*** Material supplied

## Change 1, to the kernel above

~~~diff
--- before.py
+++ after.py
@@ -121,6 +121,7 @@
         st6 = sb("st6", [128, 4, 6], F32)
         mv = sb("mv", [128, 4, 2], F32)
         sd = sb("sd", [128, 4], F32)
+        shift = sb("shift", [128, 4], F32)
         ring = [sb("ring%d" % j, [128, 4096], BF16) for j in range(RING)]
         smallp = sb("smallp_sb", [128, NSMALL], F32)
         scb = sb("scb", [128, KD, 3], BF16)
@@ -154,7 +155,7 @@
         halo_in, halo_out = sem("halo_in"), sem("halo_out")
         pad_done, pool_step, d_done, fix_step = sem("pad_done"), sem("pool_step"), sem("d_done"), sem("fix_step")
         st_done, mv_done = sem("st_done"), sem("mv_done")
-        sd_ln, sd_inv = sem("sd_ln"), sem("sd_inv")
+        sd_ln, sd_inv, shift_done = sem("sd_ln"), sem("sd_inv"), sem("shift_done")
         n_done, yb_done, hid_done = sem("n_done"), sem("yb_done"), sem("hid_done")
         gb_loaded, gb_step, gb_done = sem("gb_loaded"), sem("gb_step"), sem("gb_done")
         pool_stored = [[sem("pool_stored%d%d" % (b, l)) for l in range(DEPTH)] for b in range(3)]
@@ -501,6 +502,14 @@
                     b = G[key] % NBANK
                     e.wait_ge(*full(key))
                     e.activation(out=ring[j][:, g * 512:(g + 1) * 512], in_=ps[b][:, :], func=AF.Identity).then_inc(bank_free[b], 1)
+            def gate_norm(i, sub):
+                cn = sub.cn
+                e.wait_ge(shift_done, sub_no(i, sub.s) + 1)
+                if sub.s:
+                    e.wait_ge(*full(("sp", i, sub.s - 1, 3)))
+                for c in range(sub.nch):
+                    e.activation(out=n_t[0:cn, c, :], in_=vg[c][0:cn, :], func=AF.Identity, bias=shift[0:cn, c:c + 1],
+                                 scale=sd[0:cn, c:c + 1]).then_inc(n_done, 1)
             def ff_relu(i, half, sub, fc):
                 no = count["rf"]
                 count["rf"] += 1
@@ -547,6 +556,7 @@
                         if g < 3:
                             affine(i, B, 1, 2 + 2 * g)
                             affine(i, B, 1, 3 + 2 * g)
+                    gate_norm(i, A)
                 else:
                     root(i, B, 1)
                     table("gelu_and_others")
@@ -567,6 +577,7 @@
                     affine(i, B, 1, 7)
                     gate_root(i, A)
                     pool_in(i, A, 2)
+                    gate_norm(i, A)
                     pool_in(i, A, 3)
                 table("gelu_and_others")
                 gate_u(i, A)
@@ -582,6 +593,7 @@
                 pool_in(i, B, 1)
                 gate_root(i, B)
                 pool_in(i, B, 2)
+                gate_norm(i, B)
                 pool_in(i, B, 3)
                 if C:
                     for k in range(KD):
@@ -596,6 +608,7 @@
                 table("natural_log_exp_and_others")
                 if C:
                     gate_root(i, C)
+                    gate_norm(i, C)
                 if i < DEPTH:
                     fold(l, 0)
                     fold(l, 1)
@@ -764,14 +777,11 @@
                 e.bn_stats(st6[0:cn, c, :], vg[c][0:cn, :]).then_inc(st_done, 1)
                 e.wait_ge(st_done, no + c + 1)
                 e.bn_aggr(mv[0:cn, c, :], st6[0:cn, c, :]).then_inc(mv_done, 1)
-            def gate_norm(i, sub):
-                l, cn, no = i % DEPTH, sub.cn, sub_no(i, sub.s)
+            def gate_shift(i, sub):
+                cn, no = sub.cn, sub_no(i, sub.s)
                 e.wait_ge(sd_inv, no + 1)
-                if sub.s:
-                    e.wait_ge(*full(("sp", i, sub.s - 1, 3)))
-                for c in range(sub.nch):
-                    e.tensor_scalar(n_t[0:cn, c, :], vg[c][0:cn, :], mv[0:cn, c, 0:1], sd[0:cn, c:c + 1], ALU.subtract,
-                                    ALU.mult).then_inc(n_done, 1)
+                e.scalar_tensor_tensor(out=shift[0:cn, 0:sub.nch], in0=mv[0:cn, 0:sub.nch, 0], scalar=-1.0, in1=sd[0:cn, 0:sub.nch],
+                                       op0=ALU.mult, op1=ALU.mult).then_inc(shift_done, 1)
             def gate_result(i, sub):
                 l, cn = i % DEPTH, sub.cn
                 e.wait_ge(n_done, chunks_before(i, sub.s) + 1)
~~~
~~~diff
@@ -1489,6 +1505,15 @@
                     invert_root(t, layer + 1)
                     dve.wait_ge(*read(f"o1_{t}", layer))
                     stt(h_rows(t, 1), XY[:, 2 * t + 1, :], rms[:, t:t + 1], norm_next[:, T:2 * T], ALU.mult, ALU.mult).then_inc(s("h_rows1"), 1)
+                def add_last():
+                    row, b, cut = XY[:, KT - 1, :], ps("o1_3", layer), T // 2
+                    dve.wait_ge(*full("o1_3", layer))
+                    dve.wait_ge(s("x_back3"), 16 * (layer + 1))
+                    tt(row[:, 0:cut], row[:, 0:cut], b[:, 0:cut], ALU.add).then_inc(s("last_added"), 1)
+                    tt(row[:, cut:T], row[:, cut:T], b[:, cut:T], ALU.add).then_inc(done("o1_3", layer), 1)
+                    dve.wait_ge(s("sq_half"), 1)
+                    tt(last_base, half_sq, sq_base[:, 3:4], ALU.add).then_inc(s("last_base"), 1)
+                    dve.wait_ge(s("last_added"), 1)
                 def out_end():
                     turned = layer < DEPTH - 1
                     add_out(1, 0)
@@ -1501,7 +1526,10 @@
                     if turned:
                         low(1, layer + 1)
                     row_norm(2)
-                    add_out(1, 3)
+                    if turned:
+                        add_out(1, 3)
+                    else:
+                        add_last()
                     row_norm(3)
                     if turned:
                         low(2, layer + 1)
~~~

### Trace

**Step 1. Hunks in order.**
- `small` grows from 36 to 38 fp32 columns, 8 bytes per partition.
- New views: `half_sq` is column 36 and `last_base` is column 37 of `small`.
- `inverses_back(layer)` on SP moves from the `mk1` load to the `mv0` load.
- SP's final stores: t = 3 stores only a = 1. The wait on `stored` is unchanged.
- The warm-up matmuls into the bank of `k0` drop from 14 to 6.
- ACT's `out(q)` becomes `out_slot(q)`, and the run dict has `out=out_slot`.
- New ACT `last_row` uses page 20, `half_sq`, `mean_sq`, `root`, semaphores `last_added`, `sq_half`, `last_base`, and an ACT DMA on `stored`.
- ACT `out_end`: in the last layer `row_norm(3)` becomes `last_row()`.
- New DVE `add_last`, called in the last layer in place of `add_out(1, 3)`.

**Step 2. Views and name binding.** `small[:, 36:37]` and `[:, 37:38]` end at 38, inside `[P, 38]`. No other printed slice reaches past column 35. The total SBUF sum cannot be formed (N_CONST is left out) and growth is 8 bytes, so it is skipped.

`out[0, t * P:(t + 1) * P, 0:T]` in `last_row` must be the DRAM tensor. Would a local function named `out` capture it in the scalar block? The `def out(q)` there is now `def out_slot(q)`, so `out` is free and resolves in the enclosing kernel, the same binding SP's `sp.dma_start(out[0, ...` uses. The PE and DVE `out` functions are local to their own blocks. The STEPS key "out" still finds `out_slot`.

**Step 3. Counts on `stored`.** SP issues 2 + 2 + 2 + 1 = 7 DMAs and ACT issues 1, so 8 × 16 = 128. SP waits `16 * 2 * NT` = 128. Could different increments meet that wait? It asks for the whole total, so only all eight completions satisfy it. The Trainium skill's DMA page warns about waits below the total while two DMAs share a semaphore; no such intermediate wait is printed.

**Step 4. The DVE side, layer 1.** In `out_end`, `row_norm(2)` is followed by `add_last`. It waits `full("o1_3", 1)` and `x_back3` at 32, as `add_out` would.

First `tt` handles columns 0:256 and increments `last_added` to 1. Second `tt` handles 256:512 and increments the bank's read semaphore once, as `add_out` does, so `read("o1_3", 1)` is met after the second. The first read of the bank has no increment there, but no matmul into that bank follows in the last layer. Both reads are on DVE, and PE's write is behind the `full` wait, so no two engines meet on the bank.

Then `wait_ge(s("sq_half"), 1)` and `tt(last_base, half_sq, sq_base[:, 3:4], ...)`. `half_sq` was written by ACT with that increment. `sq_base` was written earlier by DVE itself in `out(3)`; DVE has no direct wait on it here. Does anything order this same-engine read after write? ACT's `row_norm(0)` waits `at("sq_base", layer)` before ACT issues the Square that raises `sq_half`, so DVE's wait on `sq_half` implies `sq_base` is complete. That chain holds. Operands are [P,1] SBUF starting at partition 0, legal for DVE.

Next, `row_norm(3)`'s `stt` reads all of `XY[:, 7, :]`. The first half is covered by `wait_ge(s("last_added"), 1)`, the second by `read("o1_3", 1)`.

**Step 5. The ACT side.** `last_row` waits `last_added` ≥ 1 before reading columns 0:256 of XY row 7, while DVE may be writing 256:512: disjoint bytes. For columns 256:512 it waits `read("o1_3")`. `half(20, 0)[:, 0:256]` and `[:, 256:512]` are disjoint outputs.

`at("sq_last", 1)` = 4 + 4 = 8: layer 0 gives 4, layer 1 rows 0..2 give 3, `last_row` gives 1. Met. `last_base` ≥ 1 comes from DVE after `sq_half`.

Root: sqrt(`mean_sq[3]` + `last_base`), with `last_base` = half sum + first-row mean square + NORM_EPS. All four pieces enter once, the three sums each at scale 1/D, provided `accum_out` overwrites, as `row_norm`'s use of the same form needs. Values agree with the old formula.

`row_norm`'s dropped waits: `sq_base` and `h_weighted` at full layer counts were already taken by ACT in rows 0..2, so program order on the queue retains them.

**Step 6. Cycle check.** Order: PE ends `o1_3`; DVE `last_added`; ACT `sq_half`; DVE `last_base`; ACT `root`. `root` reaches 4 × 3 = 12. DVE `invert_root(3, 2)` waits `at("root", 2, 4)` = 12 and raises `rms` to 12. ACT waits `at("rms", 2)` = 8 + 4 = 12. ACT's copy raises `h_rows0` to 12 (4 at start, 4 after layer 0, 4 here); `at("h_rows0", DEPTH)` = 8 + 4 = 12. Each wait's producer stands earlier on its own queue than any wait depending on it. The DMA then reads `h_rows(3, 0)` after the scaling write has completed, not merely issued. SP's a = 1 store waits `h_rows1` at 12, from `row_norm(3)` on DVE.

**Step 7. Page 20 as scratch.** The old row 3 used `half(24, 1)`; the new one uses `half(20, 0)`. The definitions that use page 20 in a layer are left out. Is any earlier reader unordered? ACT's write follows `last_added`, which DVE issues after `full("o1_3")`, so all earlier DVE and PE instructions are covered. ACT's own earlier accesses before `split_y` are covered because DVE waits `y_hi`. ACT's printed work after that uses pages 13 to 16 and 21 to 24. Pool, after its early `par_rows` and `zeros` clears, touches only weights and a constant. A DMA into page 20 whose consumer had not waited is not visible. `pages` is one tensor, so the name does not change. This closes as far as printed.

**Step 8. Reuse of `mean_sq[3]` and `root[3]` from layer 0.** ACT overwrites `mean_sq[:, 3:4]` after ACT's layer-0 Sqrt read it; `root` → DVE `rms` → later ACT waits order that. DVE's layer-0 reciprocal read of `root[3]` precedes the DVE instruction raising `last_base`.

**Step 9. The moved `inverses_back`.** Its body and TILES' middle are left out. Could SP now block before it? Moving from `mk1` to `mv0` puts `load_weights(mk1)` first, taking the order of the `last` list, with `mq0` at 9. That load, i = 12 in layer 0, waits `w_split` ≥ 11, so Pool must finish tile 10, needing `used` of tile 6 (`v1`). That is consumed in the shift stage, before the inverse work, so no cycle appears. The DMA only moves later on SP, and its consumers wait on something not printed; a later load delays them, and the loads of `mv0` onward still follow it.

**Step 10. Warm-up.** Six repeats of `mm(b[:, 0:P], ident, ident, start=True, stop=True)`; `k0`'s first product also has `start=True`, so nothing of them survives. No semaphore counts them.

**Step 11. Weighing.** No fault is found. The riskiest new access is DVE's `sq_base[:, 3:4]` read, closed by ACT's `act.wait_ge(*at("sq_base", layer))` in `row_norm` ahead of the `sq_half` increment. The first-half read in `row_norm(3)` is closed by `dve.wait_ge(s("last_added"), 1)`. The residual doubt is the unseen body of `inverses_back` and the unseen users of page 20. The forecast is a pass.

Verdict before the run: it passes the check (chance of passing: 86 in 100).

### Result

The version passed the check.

******

(Brief):
Copy each line of the listing that contains "increments".

(Answer section):
**Step 3. Counts on `stored`.** SP issues 2 + 2 + 2 + 1 = 7 DMAs and ACT issues 1, so 8 × 16 = 128. SP waits `16 * 2 * NT` = 128. Could different increments meet that wait? It asks for the whole total, so only all eight completions satisfy it. The Trainium skill's DMA page warns about waits below the total while two DMAs share a semaphore; no such intermediate wait is printed.
First `tt` handles columns 0:256 and increments `last_added` to 1. Second `tt` handles 256:512 and increments the bank's read semaphore once, as `add_out` does, so `read("o1_3", 1)` is met after the second. The first read of the bank has no increment there, but no matmul into that bank follows in the last layer. Both reads are on DVE, and PE's write is behind the `full` wait, so no two engines meet on the bank.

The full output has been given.